Activity: Repeat the entries below in full, with every character unchanged.

Items from a data source:
#####
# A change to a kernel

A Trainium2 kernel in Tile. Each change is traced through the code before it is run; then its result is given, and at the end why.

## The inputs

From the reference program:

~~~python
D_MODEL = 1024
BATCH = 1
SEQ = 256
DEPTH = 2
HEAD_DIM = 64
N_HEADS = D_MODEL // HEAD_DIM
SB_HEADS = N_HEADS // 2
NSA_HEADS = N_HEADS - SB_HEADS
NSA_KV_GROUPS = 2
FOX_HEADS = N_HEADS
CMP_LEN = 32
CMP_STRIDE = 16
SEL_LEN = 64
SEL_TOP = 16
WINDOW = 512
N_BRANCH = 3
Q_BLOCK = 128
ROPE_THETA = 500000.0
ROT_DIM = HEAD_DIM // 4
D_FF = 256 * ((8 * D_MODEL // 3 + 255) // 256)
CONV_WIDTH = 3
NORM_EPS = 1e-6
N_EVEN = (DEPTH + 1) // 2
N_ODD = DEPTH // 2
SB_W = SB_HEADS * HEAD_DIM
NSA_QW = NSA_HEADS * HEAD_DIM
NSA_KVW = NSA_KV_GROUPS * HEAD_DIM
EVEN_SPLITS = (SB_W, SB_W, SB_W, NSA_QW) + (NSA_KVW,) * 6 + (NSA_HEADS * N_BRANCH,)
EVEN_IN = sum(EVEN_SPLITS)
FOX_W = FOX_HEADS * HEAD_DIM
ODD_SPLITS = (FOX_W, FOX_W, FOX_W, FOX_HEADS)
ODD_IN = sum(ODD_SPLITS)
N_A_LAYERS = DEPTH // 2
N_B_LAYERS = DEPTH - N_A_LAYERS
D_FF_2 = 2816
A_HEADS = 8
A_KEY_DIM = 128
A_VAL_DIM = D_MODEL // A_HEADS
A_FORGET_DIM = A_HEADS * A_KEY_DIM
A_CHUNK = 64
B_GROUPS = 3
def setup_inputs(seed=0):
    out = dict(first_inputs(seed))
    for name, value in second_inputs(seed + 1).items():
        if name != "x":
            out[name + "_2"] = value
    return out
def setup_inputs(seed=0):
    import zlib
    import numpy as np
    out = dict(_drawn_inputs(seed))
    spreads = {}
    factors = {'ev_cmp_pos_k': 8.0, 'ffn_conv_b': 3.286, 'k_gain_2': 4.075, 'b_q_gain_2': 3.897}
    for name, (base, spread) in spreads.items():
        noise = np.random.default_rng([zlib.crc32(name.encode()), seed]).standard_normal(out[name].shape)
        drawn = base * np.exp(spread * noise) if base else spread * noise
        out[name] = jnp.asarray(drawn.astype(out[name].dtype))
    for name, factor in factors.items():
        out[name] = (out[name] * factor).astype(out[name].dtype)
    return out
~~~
#####
Solution to this exercise:
# A change to a kernel

A Trainium2 kernel in Tile. Each change is traced through the code before it is run; then its result is given, and at the end why.

## The inputs

From the reference program:

~~~python
D_MODEL = 1024
BATCH = 1
SEQ = 256
DEPTH = 2
HEAD_DIM = 64
N_HEADS = D_MODEL // HEAD_DIM
SB_HEADS = N_HEADS // 2
NSA_HEADS = N_HEADS - SB_HEADS
NSA_KV_GROUPS = 2
FOX_HEADS = N_HEADS
CMP_LEN = 32
CMP_STRIDE = 16
SEL_LEN = 64
SEL_TOP = 16
WINDOW = 512
N_BRANCH = 3
Q_BLOCK = 128
ROPE_THETA = 500000.0
ROT_DIM = HEAD_DIM // 4
D_FF = 256 * ((8 * D_MODEL // 3 + 255) // 256)
CONV_WIDTH = 3
NORM_EPS = 1e-6
N_EVEN = (DEPTH + 1) // 2
N_ODD = DEPTH // 2
SB_W = SB_HEADS * HEAD_DIM
NSA_QW = NSA_HEADS * HEAD_DIM
NSA_KVW = NSA_KV_GROUPS * HEAD_DIM
EVEN_SPLITS = (SB_W, SB_W, SB_W, NSA_QW) + (NSA_KVW,) * 6 + (NSA_HEADS * N_BRANCH,)
EVEN_IN = sum(EVEN_SPLITS)
FOX_W = FOX_HEADS * HEAD_DIM
ODD_SPLITS = (FOX_W, FOX_W, FOX_W, FOX_HEADS)
ODD_IN = sum(ODD_SPLITS)
N_A_LAYERS = DEPTH // 2
N_B_LAYERS = DEPTH - N_A_LAYERS
D_FF_2 = 2816
A_HEADS = 8
A_KEY_DIM = 128
A_VAL_DIM = D_MODEL // A_HEADS
A_FORGET_DIM = A_HEADS * A_KEY_DIM
A_CHUNK = 64
B_GROUPS = 3
def setup_inputs(seed=0):
    out = dict(first_inputs(seed))
    for name, value in second_inputs(seed + 1).items():
        if name != "x":
            out[name + "_2"] = value
    return out
def setup_inputs(seed=0):
    import zlib
    import numpy as np
    out = dict(_drawn_inputs(seed))
    spreads = {}
    factors = {'ev_cmp_pos_k': 8.0, 'ffn_conv_b': 3.286, 'k_gain_2': 4.075, 'b_q_gain_2': 3.897}
    for name, (base, spread) in spreads.items():
        noise = np.random.default_rng([zlib.crc32(name.encode()), seed]).standard_normal(out[name].shape)
        drawn = base * np.exp(spread * noise) if base else spread * noise
        out[name] = jnp.asarray(drawn.astype(out[name].dtype))
    for name, factor in factors.items():
        out[name] = (out[name] * factor).astype(out[name].dtype)
    return out
~~~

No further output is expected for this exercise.